==== INFORMATION

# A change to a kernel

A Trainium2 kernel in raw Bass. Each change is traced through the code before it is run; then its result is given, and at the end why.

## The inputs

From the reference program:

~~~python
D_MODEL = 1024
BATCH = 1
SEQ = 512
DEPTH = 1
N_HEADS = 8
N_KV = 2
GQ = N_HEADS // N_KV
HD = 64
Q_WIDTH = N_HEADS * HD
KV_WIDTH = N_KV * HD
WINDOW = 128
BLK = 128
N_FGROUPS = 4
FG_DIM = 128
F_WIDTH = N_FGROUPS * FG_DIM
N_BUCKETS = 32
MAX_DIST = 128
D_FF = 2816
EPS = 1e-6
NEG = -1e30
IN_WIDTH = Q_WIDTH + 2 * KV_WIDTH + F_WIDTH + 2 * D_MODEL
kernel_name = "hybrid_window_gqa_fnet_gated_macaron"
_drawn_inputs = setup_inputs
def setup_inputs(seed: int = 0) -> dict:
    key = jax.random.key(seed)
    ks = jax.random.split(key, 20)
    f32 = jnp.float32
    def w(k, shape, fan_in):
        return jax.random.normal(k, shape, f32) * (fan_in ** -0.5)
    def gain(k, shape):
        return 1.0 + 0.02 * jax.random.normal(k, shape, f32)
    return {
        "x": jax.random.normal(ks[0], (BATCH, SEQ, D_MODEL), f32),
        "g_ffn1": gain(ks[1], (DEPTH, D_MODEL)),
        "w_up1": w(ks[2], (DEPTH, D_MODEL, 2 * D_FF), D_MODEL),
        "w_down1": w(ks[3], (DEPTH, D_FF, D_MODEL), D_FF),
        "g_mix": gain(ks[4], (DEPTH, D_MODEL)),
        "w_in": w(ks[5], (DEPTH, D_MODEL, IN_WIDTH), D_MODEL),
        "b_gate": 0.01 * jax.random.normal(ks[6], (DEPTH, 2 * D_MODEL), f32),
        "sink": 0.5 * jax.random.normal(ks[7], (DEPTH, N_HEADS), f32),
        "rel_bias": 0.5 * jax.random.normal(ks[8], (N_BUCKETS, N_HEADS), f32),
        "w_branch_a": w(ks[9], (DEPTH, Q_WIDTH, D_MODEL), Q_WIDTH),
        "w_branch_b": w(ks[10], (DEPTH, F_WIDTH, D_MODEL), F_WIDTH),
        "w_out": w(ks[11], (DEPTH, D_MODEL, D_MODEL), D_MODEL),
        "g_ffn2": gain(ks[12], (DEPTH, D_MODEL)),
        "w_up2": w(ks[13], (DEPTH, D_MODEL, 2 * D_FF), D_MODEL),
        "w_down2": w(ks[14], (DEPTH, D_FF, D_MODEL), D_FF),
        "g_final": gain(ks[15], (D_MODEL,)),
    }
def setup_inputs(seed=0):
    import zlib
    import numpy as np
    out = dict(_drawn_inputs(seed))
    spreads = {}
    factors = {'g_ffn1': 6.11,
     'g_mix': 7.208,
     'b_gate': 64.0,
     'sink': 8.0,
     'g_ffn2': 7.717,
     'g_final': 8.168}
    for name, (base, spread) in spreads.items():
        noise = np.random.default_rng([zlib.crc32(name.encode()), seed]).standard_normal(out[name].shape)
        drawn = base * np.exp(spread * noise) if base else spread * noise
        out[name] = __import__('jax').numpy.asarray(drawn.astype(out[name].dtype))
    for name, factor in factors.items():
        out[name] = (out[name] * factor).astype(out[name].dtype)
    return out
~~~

========

» **WORK ITEM**: If a line in the entries above contains the word "sink", copy it.

» **SOLUTION FOR THIS TASK**:
        "sink": 0.5 * jax.random.normal(ks[7], (DEPTH, N_HEADS), f32),
     'sink': 8.0,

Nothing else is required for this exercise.